**** DATASET EXTRACT

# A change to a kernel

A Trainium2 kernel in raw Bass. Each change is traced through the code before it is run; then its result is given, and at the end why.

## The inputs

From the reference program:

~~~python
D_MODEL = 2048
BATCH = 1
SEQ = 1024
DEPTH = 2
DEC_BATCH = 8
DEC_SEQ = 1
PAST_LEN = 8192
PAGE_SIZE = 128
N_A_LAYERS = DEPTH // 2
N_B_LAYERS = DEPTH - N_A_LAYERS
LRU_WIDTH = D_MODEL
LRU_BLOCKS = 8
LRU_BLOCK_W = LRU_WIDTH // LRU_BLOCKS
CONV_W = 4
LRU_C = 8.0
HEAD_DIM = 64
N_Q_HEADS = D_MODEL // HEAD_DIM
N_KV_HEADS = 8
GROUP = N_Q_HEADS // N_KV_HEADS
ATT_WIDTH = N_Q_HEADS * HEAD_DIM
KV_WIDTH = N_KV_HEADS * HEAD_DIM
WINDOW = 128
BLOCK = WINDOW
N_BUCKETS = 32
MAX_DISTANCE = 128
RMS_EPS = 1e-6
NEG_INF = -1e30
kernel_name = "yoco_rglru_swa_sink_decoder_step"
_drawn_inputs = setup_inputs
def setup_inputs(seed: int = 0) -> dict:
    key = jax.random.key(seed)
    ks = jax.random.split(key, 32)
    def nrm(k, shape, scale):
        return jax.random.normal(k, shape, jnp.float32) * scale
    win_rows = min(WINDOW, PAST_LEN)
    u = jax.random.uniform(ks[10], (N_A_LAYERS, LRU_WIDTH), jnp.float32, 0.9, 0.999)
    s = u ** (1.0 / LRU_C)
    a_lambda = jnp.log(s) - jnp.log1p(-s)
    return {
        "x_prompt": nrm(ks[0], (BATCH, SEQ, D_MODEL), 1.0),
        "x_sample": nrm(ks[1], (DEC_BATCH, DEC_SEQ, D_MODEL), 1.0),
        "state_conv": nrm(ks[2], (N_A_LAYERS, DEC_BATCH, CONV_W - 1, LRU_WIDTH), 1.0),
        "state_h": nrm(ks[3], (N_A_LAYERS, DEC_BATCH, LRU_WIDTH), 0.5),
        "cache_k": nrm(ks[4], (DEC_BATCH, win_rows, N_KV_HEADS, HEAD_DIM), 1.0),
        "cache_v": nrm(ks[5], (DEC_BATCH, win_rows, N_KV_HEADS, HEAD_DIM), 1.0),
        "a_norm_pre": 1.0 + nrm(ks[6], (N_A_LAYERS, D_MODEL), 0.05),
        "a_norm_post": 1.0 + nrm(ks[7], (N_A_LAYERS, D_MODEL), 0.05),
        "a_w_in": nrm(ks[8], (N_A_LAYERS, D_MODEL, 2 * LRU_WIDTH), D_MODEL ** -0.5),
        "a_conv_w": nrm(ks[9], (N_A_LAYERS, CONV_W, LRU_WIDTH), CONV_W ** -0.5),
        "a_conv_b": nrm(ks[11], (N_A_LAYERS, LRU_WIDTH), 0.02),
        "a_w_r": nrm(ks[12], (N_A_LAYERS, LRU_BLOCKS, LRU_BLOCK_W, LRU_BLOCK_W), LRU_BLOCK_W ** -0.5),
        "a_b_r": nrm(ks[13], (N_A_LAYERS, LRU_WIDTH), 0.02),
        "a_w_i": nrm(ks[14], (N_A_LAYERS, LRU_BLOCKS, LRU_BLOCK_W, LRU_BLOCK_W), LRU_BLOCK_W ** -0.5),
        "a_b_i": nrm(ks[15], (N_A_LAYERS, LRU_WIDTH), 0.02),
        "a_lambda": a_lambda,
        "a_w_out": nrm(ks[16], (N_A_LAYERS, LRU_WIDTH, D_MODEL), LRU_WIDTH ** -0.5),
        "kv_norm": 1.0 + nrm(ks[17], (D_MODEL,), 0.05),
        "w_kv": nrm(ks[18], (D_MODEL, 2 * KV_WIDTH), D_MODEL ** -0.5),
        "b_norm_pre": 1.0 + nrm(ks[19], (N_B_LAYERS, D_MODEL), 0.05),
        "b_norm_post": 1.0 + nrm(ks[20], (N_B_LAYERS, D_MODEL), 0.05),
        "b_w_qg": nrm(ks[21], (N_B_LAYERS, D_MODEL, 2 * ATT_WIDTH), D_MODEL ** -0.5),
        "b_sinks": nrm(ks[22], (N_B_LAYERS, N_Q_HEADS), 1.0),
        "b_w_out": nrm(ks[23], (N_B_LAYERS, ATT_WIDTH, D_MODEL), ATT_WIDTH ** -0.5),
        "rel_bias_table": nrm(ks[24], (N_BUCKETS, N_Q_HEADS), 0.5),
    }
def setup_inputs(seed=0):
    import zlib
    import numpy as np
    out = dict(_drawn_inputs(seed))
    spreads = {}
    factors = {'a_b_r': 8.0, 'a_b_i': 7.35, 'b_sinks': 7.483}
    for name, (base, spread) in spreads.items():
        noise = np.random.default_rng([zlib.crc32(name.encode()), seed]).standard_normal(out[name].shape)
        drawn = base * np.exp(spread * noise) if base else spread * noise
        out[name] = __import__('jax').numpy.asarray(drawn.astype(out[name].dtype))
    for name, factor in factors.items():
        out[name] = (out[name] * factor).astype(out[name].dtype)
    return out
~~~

********

WORK REQUIRED
From the first line of the entries above to the line with "LRU_WIDTH = D_MODEL", please return every line exactly, keeping both ends.

WORKED SOLUTION
# A change to a kernel

A Trainium2 kernel in raw Bass. Each change is traced through the code before it is run; then its result is given, and at the end why.

## The inputs

From the reference program:

~~~python
D_MODEL = 2048
BATCH = 1
SEQ = 1024
DEPTH = 2
DEC_BATCH = 8
DEC_SEQ = 1
PAST_LEN = 8192
PAGE_SIZE = 128
N_A_LAYERS = DEPTH // 2
N_B_LAYERS = DEPTH - N_A_LAYERS
LRU_WIDTH = D_MODEL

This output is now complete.